When the line containing "5. Low parts." appears in the entries below, begin printing there and stop after the line containing "them behind vector's."; print each of those lines exactly and no other line.

Data to process:
------------------------------------------------------------------------

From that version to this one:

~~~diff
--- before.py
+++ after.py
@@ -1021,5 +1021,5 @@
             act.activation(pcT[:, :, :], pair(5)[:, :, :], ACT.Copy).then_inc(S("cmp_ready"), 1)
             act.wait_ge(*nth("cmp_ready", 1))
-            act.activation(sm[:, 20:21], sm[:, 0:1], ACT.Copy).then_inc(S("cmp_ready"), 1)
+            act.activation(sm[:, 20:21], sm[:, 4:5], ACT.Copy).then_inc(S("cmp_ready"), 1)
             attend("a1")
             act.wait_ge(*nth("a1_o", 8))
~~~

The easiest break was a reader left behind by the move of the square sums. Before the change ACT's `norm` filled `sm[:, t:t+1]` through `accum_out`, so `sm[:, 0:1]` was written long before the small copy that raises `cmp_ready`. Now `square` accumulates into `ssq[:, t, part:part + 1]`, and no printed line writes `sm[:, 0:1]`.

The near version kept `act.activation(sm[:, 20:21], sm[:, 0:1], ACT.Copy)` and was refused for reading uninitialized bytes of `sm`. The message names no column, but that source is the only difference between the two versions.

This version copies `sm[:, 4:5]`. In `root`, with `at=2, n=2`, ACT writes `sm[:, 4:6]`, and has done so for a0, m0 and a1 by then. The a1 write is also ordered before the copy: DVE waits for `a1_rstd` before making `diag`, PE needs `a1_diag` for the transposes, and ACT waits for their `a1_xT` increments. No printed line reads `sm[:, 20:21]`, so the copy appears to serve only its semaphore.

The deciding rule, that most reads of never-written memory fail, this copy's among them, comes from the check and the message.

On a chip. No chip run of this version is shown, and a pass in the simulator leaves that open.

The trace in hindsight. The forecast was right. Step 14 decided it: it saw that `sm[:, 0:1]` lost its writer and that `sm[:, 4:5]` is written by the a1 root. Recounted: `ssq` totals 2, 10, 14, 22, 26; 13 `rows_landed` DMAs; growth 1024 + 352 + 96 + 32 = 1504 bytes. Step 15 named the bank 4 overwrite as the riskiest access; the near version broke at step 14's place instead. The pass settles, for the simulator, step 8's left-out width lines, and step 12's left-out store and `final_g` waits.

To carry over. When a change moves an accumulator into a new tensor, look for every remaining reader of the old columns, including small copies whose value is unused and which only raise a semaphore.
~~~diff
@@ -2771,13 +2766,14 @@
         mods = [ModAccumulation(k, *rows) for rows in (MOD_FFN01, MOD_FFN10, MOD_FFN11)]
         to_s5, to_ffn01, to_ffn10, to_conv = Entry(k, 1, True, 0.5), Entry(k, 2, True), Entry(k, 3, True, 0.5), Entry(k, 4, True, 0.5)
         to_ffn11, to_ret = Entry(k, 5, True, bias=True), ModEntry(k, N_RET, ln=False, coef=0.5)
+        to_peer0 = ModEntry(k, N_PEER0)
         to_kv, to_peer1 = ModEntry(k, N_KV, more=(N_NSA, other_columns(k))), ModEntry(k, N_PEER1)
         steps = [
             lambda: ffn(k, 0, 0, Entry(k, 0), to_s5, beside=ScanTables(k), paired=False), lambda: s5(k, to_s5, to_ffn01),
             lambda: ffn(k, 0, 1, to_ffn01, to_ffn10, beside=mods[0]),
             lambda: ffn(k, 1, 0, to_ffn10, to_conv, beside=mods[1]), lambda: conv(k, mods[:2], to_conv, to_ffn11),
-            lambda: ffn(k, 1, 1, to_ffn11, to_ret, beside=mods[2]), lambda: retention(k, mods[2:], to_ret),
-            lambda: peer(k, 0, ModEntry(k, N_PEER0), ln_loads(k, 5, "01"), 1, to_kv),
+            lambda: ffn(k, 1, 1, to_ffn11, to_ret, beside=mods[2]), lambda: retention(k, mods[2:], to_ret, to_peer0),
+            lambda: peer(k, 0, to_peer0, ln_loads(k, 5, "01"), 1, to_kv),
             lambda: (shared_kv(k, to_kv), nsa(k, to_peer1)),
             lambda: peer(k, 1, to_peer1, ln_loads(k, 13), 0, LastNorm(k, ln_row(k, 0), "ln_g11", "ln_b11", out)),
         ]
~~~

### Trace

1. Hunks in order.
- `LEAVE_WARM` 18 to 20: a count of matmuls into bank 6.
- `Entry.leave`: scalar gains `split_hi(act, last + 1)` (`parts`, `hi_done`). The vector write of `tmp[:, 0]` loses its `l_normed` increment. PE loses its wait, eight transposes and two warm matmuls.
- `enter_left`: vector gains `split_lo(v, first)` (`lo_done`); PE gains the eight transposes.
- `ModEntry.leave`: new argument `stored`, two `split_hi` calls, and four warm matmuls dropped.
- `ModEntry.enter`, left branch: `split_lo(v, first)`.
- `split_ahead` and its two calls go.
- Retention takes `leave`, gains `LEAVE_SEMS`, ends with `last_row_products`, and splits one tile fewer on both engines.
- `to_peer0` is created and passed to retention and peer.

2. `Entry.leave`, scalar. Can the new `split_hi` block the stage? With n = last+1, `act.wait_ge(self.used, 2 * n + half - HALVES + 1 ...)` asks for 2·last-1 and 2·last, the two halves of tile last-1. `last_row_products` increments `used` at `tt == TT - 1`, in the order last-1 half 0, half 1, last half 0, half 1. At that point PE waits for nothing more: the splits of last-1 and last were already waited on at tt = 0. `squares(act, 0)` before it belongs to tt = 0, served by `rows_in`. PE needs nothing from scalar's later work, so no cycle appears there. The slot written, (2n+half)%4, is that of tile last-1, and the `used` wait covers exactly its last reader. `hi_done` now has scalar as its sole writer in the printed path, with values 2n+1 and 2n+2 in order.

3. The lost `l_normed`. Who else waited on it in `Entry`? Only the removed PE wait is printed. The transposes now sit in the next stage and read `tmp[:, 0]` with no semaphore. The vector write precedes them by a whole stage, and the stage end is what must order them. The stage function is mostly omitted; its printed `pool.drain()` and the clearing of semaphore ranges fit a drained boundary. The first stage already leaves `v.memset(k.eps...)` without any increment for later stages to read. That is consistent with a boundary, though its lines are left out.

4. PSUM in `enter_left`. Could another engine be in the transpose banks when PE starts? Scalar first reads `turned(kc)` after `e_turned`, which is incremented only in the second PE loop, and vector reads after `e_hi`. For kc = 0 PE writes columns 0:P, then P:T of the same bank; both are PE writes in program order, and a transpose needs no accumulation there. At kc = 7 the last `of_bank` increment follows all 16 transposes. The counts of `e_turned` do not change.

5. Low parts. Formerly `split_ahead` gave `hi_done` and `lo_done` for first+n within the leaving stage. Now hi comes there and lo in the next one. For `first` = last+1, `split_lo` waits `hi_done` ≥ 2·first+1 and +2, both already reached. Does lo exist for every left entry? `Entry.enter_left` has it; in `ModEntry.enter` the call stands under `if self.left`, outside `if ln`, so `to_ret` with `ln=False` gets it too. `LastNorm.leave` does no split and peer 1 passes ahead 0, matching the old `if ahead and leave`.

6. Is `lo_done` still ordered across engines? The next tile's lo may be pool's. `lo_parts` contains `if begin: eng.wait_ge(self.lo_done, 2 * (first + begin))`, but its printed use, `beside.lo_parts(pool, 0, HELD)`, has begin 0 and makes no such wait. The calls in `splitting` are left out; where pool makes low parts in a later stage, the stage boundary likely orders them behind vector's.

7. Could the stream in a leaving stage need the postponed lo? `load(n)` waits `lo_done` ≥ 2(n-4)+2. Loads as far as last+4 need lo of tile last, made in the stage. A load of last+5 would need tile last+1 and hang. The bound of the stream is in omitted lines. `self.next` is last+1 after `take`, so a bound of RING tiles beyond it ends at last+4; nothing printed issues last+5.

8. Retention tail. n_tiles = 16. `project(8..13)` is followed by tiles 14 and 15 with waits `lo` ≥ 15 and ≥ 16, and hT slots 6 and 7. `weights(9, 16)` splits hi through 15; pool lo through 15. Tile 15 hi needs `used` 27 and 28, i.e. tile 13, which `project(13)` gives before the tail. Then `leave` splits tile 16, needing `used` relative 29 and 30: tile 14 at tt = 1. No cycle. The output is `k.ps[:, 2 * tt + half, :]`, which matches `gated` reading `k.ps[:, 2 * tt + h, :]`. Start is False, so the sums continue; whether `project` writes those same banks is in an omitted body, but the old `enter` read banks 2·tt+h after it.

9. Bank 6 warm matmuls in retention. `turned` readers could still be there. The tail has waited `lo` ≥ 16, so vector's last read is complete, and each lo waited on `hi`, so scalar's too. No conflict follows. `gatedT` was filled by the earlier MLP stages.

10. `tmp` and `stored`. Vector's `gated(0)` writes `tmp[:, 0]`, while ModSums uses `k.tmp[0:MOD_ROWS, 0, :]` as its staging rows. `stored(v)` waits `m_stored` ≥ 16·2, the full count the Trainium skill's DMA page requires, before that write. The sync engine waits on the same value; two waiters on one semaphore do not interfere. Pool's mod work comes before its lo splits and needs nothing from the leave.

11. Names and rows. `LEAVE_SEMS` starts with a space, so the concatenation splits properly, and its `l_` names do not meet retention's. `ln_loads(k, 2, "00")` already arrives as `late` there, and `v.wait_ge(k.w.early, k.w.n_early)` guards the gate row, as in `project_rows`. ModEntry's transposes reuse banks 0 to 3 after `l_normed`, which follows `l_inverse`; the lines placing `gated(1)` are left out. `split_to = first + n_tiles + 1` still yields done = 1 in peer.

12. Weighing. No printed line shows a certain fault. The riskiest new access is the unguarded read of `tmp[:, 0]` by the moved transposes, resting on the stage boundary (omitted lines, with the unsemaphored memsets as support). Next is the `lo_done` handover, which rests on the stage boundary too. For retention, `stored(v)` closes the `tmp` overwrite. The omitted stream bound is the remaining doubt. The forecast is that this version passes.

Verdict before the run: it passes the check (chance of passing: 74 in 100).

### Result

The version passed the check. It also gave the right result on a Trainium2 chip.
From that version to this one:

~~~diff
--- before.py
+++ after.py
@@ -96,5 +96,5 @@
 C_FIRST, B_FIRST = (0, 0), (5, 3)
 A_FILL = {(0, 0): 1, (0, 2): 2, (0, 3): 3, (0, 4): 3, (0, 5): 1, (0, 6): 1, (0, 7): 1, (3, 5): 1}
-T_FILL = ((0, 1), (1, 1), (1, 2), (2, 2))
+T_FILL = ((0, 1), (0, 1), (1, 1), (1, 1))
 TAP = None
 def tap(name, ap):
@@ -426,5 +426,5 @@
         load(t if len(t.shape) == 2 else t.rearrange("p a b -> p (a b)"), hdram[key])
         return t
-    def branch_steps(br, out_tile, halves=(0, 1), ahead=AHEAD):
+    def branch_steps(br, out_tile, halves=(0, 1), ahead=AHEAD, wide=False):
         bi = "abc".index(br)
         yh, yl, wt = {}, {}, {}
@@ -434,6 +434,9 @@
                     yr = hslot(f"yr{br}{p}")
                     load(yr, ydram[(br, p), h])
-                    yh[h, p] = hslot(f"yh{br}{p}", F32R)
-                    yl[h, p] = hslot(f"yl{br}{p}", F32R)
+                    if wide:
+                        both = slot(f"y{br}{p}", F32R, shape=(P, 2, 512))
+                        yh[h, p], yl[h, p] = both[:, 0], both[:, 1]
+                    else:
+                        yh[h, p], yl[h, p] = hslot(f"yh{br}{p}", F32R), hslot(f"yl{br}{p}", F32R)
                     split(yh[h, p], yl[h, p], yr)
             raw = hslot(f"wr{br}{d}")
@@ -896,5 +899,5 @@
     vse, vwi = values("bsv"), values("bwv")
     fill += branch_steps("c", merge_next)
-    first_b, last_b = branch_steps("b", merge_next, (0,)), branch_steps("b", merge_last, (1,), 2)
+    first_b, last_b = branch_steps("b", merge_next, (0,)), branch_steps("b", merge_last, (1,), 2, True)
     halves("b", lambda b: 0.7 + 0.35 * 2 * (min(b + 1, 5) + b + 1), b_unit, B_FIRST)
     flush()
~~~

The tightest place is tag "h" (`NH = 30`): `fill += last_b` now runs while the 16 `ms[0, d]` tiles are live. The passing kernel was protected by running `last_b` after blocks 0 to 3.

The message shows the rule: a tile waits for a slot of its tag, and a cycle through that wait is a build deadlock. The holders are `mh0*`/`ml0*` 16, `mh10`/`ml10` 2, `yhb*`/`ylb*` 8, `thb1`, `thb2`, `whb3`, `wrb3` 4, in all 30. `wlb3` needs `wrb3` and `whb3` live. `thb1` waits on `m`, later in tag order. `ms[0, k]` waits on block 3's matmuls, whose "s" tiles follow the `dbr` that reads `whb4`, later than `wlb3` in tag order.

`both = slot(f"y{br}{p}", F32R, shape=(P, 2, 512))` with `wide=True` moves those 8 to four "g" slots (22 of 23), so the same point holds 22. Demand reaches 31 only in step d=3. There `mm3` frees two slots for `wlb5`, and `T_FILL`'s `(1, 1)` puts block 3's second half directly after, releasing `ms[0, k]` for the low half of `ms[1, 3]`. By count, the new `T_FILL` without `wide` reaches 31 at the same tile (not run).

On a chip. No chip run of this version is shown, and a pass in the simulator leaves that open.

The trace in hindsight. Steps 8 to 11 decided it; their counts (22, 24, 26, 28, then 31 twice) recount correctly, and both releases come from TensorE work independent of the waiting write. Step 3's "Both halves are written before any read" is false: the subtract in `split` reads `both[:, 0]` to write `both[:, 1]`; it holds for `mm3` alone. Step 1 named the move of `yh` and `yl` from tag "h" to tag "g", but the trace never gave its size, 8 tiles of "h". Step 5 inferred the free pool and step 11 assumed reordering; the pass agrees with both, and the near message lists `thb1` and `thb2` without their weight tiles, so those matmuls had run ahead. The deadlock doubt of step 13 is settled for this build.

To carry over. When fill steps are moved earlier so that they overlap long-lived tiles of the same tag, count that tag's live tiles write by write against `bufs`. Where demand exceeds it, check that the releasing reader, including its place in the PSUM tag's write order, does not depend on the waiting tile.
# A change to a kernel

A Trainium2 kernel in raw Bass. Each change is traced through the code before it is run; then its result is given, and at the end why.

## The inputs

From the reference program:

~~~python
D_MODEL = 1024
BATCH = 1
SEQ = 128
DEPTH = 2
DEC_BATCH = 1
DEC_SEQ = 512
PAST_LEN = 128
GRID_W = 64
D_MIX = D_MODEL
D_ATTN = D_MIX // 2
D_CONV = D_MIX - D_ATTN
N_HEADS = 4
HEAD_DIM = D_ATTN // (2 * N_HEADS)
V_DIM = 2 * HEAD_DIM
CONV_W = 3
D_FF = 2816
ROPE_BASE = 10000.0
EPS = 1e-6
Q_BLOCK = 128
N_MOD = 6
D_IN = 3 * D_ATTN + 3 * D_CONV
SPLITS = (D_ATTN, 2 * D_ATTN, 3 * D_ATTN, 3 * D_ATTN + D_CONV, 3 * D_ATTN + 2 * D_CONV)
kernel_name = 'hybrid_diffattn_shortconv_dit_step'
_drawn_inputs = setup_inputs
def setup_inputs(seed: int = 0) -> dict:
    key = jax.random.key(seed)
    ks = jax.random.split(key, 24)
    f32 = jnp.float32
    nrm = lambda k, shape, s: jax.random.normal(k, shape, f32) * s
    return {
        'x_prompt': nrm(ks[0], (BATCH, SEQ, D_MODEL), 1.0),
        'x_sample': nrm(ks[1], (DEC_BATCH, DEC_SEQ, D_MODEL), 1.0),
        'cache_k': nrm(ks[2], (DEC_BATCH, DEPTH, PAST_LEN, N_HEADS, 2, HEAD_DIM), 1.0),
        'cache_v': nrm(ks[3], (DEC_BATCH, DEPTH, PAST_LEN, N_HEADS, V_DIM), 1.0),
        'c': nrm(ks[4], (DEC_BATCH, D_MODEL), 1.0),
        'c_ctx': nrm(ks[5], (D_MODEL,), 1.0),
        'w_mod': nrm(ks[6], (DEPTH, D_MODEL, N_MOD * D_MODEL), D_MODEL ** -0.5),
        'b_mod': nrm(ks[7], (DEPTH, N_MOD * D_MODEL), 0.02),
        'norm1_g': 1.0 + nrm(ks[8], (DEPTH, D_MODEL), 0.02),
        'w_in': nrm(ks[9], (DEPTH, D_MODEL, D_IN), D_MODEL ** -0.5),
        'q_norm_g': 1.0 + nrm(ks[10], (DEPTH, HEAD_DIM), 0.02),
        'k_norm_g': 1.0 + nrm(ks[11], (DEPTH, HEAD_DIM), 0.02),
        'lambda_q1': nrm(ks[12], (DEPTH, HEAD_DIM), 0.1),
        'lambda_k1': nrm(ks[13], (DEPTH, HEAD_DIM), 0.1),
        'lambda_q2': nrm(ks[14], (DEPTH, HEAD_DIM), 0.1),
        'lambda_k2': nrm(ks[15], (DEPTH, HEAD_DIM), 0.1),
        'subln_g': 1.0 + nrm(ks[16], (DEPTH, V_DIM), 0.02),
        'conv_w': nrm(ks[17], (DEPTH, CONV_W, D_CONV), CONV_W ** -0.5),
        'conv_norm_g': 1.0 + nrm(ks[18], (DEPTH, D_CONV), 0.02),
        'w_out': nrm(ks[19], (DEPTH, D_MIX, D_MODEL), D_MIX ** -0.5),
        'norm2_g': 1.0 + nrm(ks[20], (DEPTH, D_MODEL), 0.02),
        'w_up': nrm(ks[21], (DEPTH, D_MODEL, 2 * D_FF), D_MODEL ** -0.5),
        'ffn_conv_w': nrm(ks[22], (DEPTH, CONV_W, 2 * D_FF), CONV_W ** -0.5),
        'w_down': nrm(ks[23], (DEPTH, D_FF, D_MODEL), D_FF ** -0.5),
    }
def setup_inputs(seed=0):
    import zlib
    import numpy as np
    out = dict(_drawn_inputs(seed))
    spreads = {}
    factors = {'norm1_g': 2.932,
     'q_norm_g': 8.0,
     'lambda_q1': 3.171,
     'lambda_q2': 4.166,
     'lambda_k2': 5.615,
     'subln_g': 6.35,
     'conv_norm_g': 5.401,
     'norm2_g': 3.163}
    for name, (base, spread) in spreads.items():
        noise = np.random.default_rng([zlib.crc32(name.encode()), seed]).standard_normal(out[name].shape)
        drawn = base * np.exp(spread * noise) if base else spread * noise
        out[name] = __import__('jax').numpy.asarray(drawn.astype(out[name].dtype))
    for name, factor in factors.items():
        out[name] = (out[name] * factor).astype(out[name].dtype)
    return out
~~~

------------------------------------------------------------------------

Solution for this problem:
5. Low parts. Formerly `split_ahead` gave `hi_done` and `lo_done` for first+n within the leaving stage. Now hi comes there and lo in the next one. For `first` = last+1, `split_lo` waits `hi_done` ≥ 2·first+1 and +2, both already reached. Does lo exist for every left entry? `Entry.enter_left` has it; in `ModEntry.enter` the call stands under `if self.left`, outside `if ln`, so `to_ret` with `ln=False` gets it too. `LastNorm.leave` does no split and peer 1 passes ahead 0, matching the old `if ahead and leave`.

6. Is `lo_done` still ordered across engines? The next tile's lo may be pool's. `lo_parts` contains `if begin: eng.wait_ge(self.lo_done, 2 * (first + begin))`, but its printed use, `beside.lo_parts(pool, 0, HELD)`, has begin 0 and makes no such wait. The calls in `splitting` are left out; where pool makes low parts in a later stage, the stage boundary likely orders them behind vector's.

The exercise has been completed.